__Data items__:
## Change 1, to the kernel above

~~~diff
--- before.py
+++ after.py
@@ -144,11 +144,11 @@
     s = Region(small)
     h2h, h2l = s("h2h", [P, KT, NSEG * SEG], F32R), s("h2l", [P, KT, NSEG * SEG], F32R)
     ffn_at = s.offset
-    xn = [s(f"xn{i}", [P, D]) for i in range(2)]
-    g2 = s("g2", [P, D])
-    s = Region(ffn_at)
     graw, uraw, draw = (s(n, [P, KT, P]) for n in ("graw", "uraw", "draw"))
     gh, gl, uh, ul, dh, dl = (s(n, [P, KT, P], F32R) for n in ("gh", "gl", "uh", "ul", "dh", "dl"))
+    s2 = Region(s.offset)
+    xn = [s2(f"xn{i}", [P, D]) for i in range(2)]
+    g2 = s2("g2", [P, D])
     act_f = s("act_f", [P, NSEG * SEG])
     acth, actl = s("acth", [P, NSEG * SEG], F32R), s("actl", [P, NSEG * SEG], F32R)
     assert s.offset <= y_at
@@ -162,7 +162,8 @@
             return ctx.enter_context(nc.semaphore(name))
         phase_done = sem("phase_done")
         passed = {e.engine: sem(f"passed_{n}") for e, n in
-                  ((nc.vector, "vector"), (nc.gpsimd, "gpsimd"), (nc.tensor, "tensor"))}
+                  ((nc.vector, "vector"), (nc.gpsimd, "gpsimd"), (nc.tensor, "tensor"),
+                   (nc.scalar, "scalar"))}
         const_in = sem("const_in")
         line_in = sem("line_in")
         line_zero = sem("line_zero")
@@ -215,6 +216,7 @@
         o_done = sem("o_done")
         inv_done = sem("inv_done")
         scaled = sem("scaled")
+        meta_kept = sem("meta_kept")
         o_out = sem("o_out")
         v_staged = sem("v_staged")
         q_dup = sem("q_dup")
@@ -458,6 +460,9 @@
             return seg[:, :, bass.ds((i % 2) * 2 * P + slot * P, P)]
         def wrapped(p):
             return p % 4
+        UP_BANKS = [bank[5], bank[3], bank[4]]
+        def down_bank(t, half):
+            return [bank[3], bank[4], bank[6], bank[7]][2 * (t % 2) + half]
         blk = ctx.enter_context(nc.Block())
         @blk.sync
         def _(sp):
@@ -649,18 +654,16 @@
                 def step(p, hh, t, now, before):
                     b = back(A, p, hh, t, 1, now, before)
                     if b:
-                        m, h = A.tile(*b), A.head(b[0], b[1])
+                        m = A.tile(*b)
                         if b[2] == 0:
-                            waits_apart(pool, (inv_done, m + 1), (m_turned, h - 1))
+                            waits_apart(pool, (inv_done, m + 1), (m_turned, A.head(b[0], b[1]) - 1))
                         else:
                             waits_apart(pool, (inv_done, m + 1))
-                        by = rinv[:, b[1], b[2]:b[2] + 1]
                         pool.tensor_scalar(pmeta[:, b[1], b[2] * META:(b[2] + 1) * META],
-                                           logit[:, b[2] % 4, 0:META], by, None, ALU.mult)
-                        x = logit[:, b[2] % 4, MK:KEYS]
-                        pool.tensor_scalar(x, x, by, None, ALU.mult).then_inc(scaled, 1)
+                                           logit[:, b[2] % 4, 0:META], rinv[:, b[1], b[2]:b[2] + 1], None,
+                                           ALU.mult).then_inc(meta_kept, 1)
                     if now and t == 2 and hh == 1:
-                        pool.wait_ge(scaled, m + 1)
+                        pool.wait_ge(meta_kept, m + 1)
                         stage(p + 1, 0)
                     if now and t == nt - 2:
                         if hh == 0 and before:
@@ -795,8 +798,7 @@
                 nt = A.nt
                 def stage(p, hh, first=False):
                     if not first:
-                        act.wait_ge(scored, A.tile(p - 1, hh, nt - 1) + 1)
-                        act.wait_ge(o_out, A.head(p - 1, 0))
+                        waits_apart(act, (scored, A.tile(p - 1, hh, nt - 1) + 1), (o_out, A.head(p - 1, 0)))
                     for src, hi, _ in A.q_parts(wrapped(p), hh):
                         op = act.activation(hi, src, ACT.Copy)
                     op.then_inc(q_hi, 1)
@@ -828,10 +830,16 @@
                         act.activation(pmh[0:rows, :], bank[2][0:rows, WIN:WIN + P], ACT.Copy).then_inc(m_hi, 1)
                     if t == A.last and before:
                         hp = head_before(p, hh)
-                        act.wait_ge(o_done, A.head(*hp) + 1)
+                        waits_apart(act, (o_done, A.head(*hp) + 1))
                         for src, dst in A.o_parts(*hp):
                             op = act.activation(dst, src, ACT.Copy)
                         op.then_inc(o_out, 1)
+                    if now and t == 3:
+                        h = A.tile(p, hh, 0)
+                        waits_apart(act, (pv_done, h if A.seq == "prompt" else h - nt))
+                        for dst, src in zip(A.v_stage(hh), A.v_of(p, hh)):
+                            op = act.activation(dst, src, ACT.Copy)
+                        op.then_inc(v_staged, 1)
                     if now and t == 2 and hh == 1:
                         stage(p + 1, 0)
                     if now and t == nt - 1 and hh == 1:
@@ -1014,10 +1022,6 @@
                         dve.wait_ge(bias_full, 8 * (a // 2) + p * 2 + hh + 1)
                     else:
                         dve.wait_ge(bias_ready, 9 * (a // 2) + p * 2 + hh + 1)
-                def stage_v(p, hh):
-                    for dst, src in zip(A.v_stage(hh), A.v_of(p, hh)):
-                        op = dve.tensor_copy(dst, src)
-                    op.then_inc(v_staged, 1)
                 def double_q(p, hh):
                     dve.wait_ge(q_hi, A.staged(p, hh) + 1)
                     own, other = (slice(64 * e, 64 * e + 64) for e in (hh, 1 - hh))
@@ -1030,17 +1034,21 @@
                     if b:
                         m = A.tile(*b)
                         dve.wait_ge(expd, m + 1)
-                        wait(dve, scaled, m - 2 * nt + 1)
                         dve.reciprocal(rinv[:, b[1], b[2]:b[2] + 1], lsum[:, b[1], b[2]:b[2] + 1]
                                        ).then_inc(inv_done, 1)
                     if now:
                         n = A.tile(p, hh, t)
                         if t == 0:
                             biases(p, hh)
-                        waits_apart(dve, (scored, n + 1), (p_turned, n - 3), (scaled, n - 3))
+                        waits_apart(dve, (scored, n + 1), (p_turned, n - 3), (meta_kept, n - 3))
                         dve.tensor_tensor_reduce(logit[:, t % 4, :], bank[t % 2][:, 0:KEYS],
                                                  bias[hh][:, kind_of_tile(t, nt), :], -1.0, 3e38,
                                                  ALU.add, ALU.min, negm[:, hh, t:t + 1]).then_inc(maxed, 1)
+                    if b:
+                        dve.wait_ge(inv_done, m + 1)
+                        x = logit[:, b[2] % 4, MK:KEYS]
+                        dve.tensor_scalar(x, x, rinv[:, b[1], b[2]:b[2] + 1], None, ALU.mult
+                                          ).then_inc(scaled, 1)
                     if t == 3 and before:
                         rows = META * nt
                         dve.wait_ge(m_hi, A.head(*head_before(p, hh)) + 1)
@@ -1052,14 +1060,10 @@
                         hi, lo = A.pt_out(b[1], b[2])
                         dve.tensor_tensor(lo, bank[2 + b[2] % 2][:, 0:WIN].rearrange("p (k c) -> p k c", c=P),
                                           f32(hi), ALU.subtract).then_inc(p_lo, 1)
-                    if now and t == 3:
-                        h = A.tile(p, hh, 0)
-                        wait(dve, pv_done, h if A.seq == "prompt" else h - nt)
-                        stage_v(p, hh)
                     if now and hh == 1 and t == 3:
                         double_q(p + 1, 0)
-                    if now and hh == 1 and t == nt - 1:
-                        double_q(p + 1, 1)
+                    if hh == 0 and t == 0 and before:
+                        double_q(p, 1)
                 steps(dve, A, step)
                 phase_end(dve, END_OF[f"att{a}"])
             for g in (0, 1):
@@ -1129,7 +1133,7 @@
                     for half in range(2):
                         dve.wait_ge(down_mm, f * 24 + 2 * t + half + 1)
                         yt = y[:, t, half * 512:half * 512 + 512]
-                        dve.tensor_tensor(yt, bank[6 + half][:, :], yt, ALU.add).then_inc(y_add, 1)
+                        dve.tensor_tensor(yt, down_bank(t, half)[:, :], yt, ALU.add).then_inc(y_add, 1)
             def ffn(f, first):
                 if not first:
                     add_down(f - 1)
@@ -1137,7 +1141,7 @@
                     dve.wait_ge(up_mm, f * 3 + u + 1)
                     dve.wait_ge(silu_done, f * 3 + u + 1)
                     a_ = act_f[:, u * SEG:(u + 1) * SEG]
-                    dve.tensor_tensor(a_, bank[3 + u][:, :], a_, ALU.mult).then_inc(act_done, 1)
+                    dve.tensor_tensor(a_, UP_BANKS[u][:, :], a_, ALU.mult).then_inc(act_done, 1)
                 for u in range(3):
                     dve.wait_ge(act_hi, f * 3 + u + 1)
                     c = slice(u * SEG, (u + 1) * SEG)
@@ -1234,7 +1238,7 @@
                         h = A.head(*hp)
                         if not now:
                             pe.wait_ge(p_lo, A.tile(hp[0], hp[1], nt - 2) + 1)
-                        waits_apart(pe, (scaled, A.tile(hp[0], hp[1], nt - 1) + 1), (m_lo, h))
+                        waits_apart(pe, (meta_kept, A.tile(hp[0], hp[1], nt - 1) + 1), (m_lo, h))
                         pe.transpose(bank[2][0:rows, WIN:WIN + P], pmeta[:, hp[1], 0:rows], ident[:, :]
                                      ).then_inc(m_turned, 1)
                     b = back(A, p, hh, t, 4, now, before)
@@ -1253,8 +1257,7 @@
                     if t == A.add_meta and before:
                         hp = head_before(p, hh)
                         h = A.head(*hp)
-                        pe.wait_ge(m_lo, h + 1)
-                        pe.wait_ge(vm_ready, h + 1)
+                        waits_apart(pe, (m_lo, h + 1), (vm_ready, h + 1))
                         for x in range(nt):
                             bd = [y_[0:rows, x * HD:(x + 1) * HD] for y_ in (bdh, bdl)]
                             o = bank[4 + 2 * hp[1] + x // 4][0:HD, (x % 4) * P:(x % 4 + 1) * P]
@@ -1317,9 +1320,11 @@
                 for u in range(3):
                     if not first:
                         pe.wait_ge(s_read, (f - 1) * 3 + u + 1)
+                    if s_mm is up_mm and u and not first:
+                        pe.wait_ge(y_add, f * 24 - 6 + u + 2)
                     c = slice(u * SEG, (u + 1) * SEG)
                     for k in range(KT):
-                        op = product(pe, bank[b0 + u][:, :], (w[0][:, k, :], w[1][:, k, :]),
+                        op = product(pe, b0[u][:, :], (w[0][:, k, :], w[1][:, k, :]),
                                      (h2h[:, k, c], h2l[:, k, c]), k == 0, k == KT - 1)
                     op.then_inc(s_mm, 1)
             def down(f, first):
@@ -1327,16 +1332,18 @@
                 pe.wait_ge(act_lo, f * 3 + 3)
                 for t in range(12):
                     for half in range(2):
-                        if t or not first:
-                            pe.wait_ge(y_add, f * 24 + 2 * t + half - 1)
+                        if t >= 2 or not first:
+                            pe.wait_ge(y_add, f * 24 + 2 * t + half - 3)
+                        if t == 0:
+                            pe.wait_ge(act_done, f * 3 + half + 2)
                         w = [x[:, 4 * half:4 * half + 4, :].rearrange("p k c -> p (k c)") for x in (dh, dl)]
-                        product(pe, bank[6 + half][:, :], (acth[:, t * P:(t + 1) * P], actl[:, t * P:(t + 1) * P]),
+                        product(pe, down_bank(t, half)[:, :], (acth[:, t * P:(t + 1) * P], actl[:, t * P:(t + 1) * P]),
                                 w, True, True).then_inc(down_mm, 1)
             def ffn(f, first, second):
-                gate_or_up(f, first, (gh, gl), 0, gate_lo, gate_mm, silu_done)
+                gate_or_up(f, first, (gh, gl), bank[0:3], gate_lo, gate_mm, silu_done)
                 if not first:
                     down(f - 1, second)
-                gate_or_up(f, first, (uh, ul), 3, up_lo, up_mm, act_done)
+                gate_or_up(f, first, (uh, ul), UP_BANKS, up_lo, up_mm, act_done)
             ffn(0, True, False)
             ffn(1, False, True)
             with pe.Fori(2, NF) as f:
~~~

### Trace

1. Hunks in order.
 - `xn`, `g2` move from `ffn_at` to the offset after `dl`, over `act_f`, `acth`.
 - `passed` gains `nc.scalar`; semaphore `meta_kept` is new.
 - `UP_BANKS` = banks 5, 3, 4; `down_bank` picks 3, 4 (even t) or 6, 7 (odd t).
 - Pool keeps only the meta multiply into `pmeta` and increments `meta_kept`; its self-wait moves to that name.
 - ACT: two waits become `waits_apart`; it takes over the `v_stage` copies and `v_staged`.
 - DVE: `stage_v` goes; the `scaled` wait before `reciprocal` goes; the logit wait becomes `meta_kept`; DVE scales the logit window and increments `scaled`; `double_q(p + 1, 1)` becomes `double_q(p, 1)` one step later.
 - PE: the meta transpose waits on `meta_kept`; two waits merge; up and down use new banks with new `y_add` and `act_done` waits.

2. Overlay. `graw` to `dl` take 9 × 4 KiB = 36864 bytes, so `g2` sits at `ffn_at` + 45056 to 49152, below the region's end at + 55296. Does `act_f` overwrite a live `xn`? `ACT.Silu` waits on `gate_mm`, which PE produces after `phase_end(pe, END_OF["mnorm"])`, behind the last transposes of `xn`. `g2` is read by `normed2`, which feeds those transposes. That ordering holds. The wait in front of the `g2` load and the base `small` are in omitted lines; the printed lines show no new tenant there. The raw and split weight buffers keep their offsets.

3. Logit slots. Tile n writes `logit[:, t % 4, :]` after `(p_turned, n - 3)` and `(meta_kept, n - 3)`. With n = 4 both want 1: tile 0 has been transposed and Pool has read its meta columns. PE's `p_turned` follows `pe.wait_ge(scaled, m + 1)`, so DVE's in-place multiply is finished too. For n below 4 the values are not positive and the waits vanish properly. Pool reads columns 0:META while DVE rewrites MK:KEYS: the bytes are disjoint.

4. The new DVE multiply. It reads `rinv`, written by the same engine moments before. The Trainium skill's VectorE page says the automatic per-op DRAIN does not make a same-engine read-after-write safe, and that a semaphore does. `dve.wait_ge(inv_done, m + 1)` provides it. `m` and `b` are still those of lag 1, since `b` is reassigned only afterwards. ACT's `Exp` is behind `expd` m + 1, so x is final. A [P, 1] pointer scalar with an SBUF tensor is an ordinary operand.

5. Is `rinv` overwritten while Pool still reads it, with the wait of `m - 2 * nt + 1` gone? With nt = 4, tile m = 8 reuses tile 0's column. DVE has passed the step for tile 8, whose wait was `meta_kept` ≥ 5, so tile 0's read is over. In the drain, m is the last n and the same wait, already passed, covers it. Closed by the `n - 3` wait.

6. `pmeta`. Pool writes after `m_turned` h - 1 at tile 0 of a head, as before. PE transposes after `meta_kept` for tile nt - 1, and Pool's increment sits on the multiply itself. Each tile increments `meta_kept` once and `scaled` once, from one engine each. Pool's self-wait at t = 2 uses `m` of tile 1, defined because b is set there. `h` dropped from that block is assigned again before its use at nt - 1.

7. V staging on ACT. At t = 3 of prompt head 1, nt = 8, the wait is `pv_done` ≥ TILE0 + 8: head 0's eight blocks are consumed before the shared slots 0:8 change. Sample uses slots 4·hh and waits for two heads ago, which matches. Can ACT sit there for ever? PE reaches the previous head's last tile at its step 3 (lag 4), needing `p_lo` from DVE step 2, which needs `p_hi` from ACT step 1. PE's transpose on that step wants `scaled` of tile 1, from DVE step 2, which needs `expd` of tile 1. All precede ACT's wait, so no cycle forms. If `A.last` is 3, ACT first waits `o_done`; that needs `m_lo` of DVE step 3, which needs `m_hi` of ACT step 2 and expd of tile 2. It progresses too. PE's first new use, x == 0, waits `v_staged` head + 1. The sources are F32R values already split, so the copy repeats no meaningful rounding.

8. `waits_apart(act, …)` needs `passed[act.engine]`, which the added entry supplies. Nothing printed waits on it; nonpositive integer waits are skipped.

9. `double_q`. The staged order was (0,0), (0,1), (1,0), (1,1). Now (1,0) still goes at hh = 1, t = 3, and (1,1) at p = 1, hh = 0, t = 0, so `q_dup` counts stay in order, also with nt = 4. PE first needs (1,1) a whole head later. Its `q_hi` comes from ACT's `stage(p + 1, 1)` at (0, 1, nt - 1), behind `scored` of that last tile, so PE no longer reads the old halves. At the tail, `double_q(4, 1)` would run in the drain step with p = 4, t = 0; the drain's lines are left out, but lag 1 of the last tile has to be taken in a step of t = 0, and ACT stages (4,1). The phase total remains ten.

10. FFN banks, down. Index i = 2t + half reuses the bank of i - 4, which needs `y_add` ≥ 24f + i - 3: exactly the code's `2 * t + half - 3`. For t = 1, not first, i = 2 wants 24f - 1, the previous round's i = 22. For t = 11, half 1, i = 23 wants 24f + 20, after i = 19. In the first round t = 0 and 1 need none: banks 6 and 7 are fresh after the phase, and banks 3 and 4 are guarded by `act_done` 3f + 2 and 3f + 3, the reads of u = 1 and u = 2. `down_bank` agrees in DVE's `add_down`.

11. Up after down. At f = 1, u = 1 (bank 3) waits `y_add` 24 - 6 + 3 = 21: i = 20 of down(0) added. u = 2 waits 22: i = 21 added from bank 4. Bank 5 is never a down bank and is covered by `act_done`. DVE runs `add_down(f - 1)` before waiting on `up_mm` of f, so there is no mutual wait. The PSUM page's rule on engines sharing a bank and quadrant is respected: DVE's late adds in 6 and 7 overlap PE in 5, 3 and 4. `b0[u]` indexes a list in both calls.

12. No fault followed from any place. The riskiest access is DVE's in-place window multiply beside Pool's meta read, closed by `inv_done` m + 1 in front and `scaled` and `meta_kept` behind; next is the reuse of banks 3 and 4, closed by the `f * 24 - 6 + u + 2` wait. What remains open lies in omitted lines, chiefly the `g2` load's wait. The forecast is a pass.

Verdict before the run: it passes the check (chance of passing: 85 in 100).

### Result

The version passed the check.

__What needs to be done__:
Repeat every line of the data word for word until you have repeated the line that contains "graw, uraw, draw", which is the last one to include.

__Expected answer__:
## Change 1, to the kernel above

~~~diff
--- before.py
+++ after.py
@@ -144,11 +144,11 @@
     s = Region(small)
     h2h, h2l = s("h2h", [P, KT, NSEG * SEG], F32R), s("h2l", [P, KT, NSEG * SEG], F32R)
     ffn_at = s.offset
-    xn = [s(f"xn{i}", [P, D]) for i in range(2)]
-    g2 = s("g2", [P, D])
-    s = Region(ffn_at)
     graw, uraw, draw = (s(n, [P, KT, P]) for n in ("graw", "uraw", "draw"))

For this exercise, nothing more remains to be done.